The data below holds a line containing "import concourse.bacc as bacc" and a line containing "(pool if eng"; please quote exactly those two lines and every line between them, and nothing else.

==== Data in this exercise

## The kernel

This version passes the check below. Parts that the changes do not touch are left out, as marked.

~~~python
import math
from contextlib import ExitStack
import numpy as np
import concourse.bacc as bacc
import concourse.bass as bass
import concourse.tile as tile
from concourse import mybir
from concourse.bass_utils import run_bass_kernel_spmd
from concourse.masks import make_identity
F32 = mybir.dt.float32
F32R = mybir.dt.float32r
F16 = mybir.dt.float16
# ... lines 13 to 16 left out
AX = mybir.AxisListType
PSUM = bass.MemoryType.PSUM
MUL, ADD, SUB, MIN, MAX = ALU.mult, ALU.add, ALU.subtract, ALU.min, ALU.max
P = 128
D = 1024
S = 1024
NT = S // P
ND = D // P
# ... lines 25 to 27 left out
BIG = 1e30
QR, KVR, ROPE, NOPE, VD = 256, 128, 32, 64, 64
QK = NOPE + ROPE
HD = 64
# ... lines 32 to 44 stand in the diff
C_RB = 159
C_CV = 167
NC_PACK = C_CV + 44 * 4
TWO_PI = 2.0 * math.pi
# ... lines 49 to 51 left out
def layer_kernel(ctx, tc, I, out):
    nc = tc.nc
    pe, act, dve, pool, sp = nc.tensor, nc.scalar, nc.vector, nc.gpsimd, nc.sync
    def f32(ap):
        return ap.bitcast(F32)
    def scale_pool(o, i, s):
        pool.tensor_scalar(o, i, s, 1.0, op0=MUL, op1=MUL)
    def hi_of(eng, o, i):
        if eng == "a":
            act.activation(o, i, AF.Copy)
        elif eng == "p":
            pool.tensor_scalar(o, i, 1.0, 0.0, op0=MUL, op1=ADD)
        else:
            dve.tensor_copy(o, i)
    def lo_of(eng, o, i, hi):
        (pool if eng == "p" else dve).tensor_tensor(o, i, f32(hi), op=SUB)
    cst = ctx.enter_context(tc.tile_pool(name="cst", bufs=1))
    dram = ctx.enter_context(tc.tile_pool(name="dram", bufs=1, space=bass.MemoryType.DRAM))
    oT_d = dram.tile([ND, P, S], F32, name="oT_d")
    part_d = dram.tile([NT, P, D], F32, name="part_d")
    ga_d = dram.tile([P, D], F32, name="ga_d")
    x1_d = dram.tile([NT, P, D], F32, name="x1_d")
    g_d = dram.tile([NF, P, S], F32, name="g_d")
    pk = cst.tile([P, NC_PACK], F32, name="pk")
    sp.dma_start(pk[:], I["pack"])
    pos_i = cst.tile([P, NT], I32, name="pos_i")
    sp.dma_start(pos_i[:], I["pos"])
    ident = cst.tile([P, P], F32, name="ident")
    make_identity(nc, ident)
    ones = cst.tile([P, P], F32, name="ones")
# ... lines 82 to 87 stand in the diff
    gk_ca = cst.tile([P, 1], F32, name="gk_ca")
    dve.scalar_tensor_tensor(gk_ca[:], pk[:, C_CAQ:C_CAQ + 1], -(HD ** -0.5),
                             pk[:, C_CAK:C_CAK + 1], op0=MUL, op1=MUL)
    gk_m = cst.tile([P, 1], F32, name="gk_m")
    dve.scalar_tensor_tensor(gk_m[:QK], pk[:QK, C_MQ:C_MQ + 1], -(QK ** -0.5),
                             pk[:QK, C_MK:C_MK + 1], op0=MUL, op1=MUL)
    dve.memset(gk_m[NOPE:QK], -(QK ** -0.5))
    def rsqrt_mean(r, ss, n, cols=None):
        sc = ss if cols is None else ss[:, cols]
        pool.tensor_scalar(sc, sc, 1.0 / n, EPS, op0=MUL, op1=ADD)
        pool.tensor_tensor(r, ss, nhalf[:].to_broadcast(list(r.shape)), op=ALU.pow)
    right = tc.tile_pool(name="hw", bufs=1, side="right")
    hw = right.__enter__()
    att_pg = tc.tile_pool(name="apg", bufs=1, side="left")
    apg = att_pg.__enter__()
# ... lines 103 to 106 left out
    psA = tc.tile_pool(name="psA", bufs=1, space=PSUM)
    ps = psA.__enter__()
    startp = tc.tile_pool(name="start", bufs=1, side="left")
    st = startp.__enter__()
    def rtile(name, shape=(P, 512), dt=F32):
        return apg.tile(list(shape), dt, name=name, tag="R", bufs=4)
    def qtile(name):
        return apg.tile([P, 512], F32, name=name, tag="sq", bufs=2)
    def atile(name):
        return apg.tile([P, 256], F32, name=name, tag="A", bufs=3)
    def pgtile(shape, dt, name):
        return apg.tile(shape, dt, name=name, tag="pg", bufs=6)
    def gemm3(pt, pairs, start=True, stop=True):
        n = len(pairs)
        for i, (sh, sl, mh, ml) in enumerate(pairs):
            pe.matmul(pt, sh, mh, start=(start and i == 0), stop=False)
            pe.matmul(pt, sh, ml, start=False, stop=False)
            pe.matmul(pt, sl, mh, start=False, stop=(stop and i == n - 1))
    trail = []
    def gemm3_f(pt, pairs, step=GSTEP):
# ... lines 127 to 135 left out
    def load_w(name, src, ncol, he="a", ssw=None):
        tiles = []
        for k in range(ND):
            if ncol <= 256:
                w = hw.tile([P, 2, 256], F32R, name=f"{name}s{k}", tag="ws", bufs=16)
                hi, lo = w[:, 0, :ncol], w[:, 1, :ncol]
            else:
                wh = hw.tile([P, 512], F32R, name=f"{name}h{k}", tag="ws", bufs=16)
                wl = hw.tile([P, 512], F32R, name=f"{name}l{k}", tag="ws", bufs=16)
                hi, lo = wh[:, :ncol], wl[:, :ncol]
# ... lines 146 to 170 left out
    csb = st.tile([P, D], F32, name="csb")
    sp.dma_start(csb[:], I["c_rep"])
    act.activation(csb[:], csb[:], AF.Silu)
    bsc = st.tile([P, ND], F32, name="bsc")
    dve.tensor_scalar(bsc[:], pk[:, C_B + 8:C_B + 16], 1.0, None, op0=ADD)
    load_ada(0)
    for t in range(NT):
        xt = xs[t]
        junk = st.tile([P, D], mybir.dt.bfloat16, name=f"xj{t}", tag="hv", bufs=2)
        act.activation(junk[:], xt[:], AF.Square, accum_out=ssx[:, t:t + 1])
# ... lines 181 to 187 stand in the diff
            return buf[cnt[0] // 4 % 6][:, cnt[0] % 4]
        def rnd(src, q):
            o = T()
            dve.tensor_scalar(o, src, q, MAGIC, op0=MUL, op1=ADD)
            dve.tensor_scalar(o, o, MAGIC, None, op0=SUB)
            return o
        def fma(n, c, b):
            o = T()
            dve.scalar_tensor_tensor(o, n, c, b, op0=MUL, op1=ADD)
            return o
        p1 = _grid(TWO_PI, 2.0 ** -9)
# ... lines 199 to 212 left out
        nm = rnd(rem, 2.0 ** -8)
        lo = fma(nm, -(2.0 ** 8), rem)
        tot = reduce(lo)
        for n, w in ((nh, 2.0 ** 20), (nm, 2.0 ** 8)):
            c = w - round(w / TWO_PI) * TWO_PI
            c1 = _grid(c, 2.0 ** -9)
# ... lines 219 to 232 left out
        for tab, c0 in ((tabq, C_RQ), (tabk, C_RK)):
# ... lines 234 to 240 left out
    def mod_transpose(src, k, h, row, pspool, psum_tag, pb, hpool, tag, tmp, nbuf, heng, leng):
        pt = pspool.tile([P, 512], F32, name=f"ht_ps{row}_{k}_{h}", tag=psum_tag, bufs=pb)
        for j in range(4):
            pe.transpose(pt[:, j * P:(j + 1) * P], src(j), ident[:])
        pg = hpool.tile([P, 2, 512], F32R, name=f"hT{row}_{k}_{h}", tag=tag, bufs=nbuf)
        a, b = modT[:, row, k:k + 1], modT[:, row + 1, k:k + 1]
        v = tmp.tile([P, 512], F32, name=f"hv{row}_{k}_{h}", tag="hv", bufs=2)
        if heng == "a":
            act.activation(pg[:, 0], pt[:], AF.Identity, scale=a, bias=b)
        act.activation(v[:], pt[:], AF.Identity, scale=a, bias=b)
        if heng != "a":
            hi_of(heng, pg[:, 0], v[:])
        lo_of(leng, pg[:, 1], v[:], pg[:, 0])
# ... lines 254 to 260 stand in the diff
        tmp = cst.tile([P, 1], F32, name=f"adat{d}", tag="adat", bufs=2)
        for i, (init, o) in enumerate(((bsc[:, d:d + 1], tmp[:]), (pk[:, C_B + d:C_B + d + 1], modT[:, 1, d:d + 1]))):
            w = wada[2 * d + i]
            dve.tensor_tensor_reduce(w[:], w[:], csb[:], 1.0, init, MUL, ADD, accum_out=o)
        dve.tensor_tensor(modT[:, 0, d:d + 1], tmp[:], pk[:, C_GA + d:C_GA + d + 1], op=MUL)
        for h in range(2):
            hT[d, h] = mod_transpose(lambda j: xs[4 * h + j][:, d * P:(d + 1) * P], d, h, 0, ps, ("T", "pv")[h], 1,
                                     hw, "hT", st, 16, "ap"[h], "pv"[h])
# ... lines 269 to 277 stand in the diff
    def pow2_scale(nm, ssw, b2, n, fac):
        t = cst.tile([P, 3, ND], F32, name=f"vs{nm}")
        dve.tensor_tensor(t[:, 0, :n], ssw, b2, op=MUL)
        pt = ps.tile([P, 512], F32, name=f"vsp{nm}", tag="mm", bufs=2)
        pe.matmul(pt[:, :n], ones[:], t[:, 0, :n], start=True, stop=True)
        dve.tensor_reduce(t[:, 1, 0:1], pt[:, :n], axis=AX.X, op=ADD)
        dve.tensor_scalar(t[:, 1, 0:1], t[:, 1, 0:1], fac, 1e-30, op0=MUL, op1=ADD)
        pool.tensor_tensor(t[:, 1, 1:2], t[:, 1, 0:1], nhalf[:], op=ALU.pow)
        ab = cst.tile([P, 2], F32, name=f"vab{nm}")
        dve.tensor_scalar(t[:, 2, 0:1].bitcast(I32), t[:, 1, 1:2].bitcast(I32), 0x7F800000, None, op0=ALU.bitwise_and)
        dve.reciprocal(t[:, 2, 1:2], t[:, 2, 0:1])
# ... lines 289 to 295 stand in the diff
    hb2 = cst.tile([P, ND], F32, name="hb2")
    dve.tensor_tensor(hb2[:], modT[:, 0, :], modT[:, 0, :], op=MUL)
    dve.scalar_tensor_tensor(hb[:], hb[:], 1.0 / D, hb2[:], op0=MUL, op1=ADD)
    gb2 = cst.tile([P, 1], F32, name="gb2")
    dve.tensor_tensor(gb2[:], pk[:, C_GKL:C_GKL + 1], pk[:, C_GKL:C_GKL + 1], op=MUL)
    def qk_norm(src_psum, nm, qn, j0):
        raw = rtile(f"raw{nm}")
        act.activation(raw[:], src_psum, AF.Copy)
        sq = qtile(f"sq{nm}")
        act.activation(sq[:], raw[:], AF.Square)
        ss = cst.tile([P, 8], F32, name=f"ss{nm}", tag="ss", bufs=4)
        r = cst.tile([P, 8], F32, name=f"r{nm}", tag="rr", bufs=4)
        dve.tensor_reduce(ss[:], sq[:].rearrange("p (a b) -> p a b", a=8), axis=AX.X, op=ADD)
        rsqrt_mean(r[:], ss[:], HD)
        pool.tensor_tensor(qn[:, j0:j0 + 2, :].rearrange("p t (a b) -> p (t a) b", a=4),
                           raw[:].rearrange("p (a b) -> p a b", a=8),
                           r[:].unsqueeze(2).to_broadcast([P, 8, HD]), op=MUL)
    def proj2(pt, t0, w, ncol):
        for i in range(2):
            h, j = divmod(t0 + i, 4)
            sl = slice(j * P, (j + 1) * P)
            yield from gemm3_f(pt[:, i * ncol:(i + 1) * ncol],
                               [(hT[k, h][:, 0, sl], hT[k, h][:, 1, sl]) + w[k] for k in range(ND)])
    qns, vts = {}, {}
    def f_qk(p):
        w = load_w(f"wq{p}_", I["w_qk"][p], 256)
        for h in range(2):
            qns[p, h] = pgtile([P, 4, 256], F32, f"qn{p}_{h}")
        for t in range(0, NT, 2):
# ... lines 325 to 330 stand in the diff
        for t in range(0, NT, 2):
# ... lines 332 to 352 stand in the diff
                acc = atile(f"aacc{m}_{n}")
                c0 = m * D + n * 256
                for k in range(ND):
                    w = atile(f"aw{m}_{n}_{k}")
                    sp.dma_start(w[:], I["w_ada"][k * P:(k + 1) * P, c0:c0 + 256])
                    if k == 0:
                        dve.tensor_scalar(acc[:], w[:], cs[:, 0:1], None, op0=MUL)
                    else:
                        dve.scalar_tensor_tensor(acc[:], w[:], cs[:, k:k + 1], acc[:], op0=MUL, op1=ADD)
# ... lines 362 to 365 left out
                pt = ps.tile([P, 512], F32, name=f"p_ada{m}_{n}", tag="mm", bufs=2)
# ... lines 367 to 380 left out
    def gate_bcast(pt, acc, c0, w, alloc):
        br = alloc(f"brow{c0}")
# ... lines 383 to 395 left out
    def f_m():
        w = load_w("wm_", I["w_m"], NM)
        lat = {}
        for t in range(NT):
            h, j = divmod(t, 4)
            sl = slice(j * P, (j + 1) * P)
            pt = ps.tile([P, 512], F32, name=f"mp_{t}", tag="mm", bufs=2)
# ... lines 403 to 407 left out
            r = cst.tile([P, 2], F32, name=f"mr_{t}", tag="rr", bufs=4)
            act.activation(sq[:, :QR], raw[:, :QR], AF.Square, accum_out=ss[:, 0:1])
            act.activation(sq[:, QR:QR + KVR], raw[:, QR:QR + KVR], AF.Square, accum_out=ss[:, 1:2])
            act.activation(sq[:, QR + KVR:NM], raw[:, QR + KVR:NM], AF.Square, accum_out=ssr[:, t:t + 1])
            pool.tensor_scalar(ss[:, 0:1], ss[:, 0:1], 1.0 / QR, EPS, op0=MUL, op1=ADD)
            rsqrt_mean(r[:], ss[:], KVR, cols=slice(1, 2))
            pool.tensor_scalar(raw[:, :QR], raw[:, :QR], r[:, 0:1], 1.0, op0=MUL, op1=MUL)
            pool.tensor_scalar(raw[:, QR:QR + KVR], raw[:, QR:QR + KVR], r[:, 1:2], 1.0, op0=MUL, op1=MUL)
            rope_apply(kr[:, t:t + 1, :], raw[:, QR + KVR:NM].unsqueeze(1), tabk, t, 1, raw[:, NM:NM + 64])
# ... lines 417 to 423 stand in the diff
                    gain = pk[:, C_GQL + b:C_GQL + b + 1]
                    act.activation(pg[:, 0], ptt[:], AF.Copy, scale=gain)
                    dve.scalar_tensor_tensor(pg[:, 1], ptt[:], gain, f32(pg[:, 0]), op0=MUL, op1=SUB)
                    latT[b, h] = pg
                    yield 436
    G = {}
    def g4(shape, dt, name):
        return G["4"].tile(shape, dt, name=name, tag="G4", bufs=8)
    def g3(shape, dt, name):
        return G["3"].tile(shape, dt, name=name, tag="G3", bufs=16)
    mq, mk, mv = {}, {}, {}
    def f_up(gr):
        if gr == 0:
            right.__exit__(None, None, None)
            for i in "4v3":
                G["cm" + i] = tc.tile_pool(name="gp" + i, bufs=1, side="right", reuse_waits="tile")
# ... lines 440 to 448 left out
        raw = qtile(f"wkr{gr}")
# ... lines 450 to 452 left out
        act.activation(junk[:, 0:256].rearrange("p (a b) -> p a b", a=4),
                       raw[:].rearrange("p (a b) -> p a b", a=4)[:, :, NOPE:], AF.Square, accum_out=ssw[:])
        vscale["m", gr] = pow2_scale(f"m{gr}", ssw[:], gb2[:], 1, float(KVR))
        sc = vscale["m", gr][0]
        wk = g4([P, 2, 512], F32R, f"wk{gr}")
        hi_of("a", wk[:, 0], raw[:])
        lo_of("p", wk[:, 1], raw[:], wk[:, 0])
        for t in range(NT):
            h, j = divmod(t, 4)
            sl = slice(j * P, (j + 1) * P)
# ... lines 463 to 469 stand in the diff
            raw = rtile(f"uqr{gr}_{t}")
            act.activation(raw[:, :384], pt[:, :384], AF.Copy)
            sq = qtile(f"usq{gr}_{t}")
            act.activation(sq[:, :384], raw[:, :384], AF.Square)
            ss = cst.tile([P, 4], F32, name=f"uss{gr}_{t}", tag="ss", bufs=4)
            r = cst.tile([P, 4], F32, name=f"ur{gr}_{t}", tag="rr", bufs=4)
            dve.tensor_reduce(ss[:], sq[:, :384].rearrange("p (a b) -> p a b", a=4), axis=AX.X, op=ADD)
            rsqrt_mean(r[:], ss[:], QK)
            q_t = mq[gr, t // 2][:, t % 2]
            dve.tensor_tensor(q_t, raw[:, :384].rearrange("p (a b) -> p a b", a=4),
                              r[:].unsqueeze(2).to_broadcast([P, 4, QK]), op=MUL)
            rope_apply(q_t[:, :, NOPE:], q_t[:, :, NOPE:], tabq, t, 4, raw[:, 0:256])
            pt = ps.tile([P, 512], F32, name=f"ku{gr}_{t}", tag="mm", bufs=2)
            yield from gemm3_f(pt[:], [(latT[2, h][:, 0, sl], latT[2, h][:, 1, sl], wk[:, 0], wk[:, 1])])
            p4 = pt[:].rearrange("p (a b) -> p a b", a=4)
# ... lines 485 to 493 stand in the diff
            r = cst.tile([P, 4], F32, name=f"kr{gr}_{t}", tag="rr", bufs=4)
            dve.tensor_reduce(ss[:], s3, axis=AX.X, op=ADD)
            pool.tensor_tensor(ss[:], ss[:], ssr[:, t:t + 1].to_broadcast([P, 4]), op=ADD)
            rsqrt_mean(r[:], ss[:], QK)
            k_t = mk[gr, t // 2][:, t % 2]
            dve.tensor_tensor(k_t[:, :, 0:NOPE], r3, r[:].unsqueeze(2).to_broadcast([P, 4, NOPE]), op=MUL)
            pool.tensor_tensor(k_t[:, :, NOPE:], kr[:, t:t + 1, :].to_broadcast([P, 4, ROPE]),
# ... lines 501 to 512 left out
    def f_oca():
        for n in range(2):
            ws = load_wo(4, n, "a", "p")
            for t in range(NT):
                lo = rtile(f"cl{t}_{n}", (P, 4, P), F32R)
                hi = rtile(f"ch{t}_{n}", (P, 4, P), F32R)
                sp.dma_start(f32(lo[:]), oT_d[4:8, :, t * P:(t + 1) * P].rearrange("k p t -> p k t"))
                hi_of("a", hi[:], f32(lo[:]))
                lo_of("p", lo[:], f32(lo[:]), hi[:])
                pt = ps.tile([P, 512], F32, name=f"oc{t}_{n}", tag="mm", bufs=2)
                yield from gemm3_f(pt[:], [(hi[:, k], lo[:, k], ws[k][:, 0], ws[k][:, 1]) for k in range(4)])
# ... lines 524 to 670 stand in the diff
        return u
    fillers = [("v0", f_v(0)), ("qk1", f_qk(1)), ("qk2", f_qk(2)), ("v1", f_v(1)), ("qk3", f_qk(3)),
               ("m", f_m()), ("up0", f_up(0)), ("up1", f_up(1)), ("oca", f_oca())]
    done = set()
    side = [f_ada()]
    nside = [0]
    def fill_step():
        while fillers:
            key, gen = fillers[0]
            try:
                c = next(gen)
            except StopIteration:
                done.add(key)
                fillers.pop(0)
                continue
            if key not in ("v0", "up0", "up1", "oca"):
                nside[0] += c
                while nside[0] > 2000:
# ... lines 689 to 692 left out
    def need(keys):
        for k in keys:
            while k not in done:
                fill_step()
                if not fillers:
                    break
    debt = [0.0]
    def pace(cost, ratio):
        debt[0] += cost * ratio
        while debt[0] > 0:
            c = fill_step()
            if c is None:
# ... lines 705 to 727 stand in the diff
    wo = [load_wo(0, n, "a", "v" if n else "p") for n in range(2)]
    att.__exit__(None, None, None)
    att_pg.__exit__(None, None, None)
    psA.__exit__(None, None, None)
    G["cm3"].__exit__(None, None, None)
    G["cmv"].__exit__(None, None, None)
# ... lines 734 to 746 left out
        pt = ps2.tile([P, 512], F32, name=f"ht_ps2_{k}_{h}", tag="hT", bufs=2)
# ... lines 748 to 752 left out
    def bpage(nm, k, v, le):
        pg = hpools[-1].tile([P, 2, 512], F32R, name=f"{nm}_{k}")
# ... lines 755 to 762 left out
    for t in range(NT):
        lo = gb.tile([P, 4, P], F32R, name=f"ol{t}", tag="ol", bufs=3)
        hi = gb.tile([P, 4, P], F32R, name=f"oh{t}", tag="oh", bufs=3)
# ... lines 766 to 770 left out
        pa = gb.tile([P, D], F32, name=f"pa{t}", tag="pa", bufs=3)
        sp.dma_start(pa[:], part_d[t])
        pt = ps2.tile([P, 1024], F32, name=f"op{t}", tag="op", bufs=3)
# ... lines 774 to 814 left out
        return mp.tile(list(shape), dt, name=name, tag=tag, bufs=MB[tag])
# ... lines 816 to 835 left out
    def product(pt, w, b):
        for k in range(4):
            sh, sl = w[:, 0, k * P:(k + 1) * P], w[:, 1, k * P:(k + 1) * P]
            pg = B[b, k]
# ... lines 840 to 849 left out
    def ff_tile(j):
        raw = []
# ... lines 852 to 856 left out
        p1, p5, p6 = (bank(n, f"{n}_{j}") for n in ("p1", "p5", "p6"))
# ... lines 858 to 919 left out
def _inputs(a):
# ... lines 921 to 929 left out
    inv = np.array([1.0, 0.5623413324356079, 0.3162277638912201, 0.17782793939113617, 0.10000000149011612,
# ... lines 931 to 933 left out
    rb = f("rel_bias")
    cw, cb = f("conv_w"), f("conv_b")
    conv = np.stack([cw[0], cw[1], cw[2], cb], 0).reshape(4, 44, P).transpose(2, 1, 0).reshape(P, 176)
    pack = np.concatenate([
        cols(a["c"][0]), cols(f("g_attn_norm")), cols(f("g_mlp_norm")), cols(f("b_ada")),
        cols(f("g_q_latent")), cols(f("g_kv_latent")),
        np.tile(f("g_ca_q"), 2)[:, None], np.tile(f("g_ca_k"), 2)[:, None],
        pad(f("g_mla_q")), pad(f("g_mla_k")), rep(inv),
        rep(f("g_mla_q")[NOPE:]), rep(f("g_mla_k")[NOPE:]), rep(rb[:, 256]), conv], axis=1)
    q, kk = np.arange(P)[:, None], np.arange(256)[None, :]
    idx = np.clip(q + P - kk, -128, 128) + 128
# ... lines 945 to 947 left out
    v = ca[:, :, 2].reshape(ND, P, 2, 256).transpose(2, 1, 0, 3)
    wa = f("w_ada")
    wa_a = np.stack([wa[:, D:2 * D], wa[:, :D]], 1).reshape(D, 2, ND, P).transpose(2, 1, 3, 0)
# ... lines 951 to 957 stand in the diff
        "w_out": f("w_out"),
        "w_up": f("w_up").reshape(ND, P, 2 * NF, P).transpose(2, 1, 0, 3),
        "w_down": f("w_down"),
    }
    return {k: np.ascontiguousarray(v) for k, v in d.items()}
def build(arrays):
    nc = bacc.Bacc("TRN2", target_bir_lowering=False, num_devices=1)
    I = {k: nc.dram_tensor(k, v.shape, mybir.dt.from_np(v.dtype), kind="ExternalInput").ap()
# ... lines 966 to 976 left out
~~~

========

§ **Task result**
import concourse.bacc as bacc
import concourse.bass as bass
import concourse.tile as tile
from concourse import mybir
from concourse.bass_utils import run_bass_kernel_spmd
from concourse.masks import make_identity
F32 = mybir.dt.float32
F32R = mybir.dt.float32r
F16 = mybir.dt.float16
# ... lines 13 to 16 left out
AX = mybir.AxisListType
PSUM = bass.MemoryType.PSUM
MUL, ADD, SUB, MIN, MAX = ALU.mult, ALU.add, ALU.subtract, ALU.min, ALU.max
P = 128
D = 1024
S = 1024
NT = S // P
ND = D // P
# ... lines 25 to 27 left out
BIG = 1e30
QR, KVR, ROPE, NOPE, VD = 256, 128, 32, 64, 64
QK = NOPE + ROPE
HD = 64
# ... lines 32 to 44 stand in the diff
C_RB = 159
C_CV = 167
NC_PACK = C_CV + 44 * 4
TWO_PI = 2.0 * math.pi
# ... lines 49 to 51 left out
def layer_kernel(ctx, tc, I, out):
    nc = tc.nc
    pe, act, dve, pool, sp = nc.tensor, nc.scalar, nc.vector, nc.gpsimd, nc.sync
    def f32(ap):
        return ap.bitcast(F32)
    def scale_pool(o, i, s):
        pool.tensor_scalar(o, i, s, 1.0, op0=MUL, op1=MUL)
    def hi_of(eng, o, i):
        if eng == "a":
            act.activation(o, i, AF.Copy)
        elif eng == "p":
            pool.tensor_scalar(o, i, 1.0, 0.0, op0=MUL, op1=ADD)
        else:
            dve.tensor_copy(o, i)
    def lo_of(eng, o, i, hi):
        (pool if eng == "p" else dve).tensor_tensor(o, i, f32(hi), op=SUB)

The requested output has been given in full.